= Description of the task =
Write out each record again exactly as it stands.

= Data extracted from a collection =

◇ ◇ ◇

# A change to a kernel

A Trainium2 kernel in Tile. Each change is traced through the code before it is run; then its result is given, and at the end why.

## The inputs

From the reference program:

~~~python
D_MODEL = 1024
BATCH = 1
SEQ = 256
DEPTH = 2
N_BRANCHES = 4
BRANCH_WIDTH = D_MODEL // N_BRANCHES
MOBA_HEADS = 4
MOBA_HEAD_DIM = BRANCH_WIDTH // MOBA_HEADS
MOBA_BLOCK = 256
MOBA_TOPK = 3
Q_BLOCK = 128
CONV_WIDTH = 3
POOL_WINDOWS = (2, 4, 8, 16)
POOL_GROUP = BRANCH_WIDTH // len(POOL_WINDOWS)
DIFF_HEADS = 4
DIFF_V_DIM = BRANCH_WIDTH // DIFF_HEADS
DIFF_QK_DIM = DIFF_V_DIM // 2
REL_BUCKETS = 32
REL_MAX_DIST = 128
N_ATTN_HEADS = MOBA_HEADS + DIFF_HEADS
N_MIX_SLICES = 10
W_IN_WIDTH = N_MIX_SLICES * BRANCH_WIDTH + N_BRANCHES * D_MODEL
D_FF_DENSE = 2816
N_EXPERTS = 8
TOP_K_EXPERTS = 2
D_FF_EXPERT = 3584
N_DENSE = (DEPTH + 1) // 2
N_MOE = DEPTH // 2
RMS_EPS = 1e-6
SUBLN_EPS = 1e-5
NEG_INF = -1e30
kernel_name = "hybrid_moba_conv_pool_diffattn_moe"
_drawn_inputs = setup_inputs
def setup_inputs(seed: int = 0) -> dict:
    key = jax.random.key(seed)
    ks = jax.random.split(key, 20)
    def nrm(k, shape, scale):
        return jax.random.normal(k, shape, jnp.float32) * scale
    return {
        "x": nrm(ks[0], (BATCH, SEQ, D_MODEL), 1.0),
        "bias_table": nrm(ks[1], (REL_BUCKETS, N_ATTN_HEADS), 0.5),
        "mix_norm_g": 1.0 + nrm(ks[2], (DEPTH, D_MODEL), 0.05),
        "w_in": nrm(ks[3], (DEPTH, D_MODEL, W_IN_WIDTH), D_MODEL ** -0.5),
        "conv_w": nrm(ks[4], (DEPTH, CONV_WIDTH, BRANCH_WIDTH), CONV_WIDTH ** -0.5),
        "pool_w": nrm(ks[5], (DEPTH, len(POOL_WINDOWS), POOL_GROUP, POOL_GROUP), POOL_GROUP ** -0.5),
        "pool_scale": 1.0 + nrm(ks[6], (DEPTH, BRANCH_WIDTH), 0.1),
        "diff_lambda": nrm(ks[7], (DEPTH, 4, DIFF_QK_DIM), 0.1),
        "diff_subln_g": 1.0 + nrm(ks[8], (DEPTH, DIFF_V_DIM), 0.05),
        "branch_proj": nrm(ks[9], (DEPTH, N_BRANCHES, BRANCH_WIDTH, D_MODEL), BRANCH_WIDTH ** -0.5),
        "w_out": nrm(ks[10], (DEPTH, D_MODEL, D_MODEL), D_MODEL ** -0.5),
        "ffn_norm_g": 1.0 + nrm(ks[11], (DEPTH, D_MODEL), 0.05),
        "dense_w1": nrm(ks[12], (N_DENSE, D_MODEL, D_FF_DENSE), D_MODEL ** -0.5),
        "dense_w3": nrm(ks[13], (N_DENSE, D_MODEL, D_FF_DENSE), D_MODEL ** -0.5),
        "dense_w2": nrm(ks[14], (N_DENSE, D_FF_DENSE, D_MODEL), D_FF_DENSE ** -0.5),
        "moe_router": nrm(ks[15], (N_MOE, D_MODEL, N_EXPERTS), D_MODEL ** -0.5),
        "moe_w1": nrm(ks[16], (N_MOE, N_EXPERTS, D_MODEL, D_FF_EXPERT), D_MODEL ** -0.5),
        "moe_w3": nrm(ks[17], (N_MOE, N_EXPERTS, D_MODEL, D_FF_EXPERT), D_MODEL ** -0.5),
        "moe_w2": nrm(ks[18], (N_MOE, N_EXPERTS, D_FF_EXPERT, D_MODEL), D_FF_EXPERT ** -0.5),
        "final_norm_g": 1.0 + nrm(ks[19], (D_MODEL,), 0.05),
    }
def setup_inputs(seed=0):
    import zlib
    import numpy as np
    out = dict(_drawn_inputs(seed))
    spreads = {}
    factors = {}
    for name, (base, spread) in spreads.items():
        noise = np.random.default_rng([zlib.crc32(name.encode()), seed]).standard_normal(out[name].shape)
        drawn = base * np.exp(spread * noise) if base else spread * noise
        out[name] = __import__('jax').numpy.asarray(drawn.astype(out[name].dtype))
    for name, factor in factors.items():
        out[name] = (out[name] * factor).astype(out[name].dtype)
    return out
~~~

◇ ◇ ◇

= Task answer =
# A change to a kernel

A Trainium2 kernel in Tile. Each change is traced through the code before it is run; then its result is given, and at the end why.

## The inputs

From the reference program:

~~~python
D_MODEL = 1024
BATCH = 1
SEQ = 256
DEPTH = 2
N_BRANCHES = 4
BRANCH_WIDTH = D_MODEL // N_BRANCHES
MOBA_HEADS = 4
MOBA_HEAD_DIM = BRANCH_WIDTH // MOBA_HEADS
MOBA_BLOCK = 256
MOBA_TOPK = 3
Q_BLOCK = 128
CONV_WIDTH = 3
POOL_WINDOWS = (2, 4, 8, 16)
POOL_GROUP = BRANCH_WIDTH // len(POOL_WINDOWS)
DIFF_HEADS = 4
DIFF_V_DIM = BRANCH_WIDTH // DIFF_HEADS
DIFF_QK_DIM = DIFF_V_DIM // 2
REL_BUCKETS = 32
REL_MAX_DIST = 128
N_ATTN_HEADS = MOBA_HEADS + DIFF_HEADS
N_MIX_SLICES = 10
W_IN_WIDTH = N_MIX_SLICES * BRANCH_WIDTH + N_BRANCHES * D_MODEL
D_FF_DENSE = 2816
N_EXPERTS = 8
TOP_K_EXPERTS = 2
D_FF_EXPERT = 3584
N_DENSE = (DEPTH + 1) // 2
N_MOE = DEPTH // 2
RMS_EPS = 1e-6
SUBLN_EPS = 1e-5
NEG_INF = -1e30
kernel_name = "hybrid_moba_conv_pool_diffattn_moe"
_drawn_inputs = setup_inputs
def setup_inputs(seed: int = 0) -> dict:
    key = jax.random.key(seed)
    ks = jax.random.split(key, 20)
    def nrm(k, shape, scale):
        return jax.random.normal(k, shape, jnp.float32) * scale
    return {
        "x": nrm(ks[0], (BATCH, SEQ, D_MODEL), 1.0),
        "bias_table": nrm(ks[1], (REL_BUCKETS, N_ATTN_HEADS), 0.5),
        "mix_norm_g": 1.0 + nrm(ks[2], (DEPTH, D_MODEL), 0.05),
        "w_in": nrm(ks[3], (DEPTH, D_MODEL, W_IN_WIDTH), D_MODEL ** -0.5),
        "conv_w": nrm(ks[4], (DEPTH, CONV_WIDTH, BRANCH_WIDTH), CONV_WIDTH ** -0.5),
        "pool_w": nrm(ks[5], (DEPTH, len(POOL_WINDOWS), POOL_GROUP, POOL_GROUP), POOL_GROUP ** -0.5),
        "pool_scale": 1.0 + nrm(ks[6], (DEPTH, BRANCH_WIDTH), 0.1),
        "diff_lambda": nrm(ks[7], (DEPTH, 4, DIFF_QK_DIM), 0.1),
        "diff_subln_g": 1.0 + nrm(ks[8], (DEPTH, DIFF_V_DIM), 0.05),
        "branch_proj": nrm(ks[9], (DEPTH, N_BRANCHES, BRANCH_WIDTH, D_MODEL), BRANCH_WIDTH ** -0.5),
        "w_out": nrm(ks[10], (DEPTH, D_MODEL, D_MODEL), D_MODEL ** -0.5),
        "ffn_norm_g": 1.0 + nrm(ks[11], (DEPTH, D_MODEL), 0.05),
        "dense_w1": nrm(ks[12], (N_DENSE, D_MODEL, D_FF_DENSE), D_MODEL ** -0.5),
        "dense_w3": nrm(ks[13], (N_DENSE, D_MODEL, D_FF_DENSE), D_MODEL ** -0.5),
        "dense_w2": nrm(ks[14], (N_DENSE, D_FF_DENSE, D_MODEL), D_FF_DENSE ** -0.5),
        "moe_router": nrm(ks[15], (N_MOE, D_MODEL, N_EXPERTS), D_MODEL ** -0.5),
        "moe_w1": nrm(ks[16], (N_MOE, N_EXPERTS, D_MODEL, D_FF_EXPERT), D_MODEL ** -0.5),
        "moe_w3": nrm(ks[17], (N_MOE, N_EXPERTS, D_MODEL, D_FF_EXPERT), D_MODEL ** -0.5),
        "moe_w2": nrm(ks[18], (N_MOE, N_EXPERTS, D_FF_EXPERT, D_MODEL), D_FF_EXPERT ** -0.5),
        "final_norm_g": 1.0 + nrm(ks[19], (D_MODEL,), 0.05),
    }
def setup_inputs(seed=0):
    import zlib
    import numpy as np
    out = dict(_drawn_inputs(seed))
    spreads = {}
    factors = {}
    for name, (base, spread) in spreads.items():
        noise = np.random.default_rng([zlib.crc32(name.encode()), seed]).standard_normal(out[name].shape)
        drawn = base * np.exp(spread * noise) if base else spread * noise
        out[name] = __import__('jax').numpy.asarray(drawn.astype(out[name].dtype))
    for name, factor in factors.items():
        out[name] = (out[name] * factor).astype(out[name].dtype)
    return out
~~~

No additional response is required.